■ **MATERIAL TO PROCESS**

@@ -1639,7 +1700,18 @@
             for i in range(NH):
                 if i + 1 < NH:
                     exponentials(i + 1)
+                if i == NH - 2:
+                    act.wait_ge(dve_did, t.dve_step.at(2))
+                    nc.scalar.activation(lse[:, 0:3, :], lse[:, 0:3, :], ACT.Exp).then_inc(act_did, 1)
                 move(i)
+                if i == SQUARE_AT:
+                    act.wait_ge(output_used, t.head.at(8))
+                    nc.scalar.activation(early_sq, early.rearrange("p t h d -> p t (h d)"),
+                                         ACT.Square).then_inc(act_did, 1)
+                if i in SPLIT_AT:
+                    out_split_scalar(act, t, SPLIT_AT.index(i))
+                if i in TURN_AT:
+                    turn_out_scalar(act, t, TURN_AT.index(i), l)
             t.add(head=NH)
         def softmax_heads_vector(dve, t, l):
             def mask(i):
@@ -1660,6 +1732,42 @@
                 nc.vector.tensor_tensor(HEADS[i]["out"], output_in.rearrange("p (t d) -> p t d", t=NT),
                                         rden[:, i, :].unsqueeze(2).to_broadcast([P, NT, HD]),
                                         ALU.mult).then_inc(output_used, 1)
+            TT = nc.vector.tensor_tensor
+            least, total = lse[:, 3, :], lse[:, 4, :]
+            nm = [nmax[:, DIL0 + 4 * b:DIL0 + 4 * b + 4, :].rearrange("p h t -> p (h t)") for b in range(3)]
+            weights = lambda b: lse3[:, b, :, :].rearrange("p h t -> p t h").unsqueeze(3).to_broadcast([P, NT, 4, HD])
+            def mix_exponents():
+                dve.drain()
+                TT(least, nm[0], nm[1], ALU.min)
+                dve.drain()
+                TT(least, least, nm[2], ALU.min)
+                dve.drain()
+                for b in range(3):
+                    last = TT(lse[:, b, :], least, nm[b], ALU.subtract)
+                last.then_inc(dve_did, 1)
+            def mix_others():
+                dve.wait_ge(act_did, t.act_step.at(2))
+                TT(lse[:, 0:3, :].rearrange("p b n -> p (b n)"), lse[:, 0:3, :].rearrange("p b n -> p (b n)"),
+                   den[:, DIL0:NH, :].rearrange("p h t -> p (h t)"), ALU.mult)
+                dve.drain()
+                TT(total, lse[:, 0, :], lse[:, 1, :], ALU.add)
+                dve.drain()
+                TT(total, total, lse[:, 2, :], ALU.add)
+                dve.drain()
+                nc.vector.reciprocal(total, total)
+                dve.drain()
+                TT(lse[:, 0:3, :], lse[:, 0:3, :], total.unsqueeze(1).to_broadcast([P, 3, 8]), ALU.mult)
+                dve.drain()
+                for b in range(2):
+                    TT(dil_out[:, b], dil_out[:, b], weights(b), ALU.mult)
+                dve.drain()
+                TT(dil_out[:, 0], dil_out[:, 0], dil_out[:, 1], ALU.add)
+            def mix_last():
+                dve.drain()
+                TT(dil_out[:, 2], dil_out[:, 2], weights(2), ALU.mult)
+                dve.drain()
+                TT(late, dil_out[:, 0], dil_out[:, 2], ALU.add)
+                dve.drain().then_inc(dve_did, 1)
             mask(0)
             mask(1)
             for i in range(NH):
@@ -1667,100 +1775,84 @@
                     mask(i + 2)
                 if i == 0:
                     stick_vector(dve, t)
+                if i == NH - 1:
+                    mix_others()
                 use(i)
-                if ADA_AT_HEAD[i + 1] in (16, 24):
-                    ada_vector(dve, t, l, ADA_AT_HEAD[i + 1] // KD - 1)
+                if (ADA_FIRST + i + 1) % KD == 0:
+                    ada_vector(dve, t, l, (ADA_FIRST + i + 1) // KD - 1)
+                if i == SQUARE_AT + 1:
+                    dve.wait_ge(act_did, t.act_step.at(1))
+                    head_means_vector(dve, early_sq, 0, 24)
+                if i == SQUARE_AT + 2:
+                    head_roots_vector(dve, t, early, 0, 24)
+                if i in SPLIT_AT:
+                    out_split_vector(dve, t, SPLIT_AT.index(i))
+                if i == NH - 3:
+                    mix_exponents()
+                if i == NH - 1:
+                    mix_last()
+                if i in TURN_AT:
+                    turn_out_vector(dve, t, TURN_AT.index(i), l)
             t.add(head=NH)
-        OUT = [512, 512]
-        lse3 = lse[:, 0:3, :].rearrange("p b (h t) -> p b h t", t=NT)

■ **WHAT YOU NEED TO DO**
Write out every line of the material exactly as it appears.

■ **TASK ANSWER**
@@ -1639,7 +1700,18 @@
             for i in range(NH):
                 if i + 1 < NH:
                     exponentials(i + 1)
+                if i == NH - 2:
+                    act.wait_ge(dve_did, t.dve_step.at(2))
+                    nc.scalar.activation(lse[:, 0:3, :], lse[:, 0:3, :], ACT.Exp).then_inc(act_did, 1)
                 move(i)
+                if i == SQUARE_AT:
+                    act.wait_ge(output_used, t.head.at(8))
+                    nc.scalar.activation(early_sq, early.rearrange("p t h d -> p t (h d)"),
+                                         ACT.Square).then_inc(act_did, 1)
+                if i in SPLIT_AT:
+                    out_split_scalar(act, t, SPLIT_AT.index(i))
+                if i in TURN_AT:
+                    turn_out_scalar(act, t, TURN_AT.index(i), l)
             t.add(head=NH)
         def softmax_heads_vector(dve, t, l):
             def mask(i):
@@ -1660,6 +1732,42 @@
                 nc.vector.tensor_tensor(HEADS[i]["out"], output_in.rearrange("p (t d) -> p t d", t=NT),
                                         rden[:, i, :].unsqueeze(2).to_broadcast([P, NT, HD]),
                                         ALU.mult).then_inc(output_used, 1)
+            TT = nc.vector.tensor_tensor
+            least, total = lse[:, 3, :], lse[:, 4, :]
+            nm = [nmax[:, DIL0 + 4 * b:DIL0 + 4 * b + 4, :].rearrange("p h t -> p (h t)") for b in range(3)]
+            weights = lambda b: lse3[:, b, :, :].rearrange("p h t -> p t h").unsqueeze(3).to_broadcast([P, NT, 4, HD])
+            def mix_exponents():
+                dve.drain()
+                TT(least, nm[0], nm[1], ALU.min)
+                dve.drain()
+                TT(least, least, nm[2], ALU.min)
+                dve.drain()
+                for b in range(3):
+                    last = TT(lse[:, b, :], least, nm[b], ALU.subtract)
+                last.then_inc(dve_did, 1)
+            def mix_others():
+                dve.wait_ge(act_did, t.act_step.at(2))
+                TT(lse[:, 0:3, :].rearrange("p b n -> p (b n)"), lse[:, 0:3, :].rearrange("p b n -> p (b n)"),
+                   den[:, DIL0:NH, :].rearrange("p h t -> p (h t)"), ALU.mult)
+                dve.drain()
+                TT(total, lse[:, 0, :], lse[:, 1, :], ALU.add)
+                dve.drain()
+                TT(total, total, lse[:, 2, :], ALU.add)
+                dve.drain()
+                nc.vector.reciprocal(total, total)
+                dve.drain()
+                TT(lse[:, 0:3, :], lse[:, 0:3, :], total.unsqueeze(1).to_broadcast([P, 3, 8]), ALU.mult)
+                dve.drain()
+                for b in range(2):
+                    TT(dil_out[:, b], dil_out[:, b], weights(b), ALU.mult)
+                dve.drain()
+                TT(dil_out[:, 0], dil_out[:, 0], dil_out[:, 1], ALU.add)
+            def mix_last():
+                dve.drain()
+                TT(dil_out[:, 2], dil_out[:, 2], weights(2), ALU.mult)
+                dve.drain()
+                TT(late, dil_out[:, 0], dil_out[:, 2], ALU.add)
+                dve.drain().then_inc(dve_did, 1)
             mask(0)
             mask(1)
             for i in range(NH):
@@ -1667,100 +1775,84 @@
                     mask(i + 2)
                 if i == 0:
                     stick_vector(dve, t)
+                if i == NH - 1:
+                    mix_others()
                 use(i)
-                if ADA_AT_HEAD[i + 1] in (16, 24):
-                    ada_vector(dve, t, l, ADA_AT_HEAD[i + 1] // KD - 1)
+                if (ADA_FIRST + i + 1) % KD == 0:
+                    ada_vector(dve, t, l, (ADA_FIRST + i + 1) // KD - 1)
+                if i == SQUARE_AT + 1:
+                    dve.wait_ge(act_did, t.act_step.at(1))
+                    head_means_vector(dve, early_sq, 0, 24)
+                if i == SQUARE_AT + 2:
+                    head_roots_vector(dve, t, early, 0, 24)
+                if i in SPLIT_AT:
+                    out_split_vector(dve, t, SPLIT_AT.index(i))
+                if i == NH - 3:
+                    mix_exponents()
+                if i == NH - 1:
+                    mix_last()
+                if i in TURN_AT:
+                    turn_out_vector(dve, t, TURN_AT.index(i), l)
             t.add(head=NH)
-        OUT = [512, 512]
-        lse3 = lse[:, 0:3, :].rearrange("p b (h t) -> p b h t", t=NT)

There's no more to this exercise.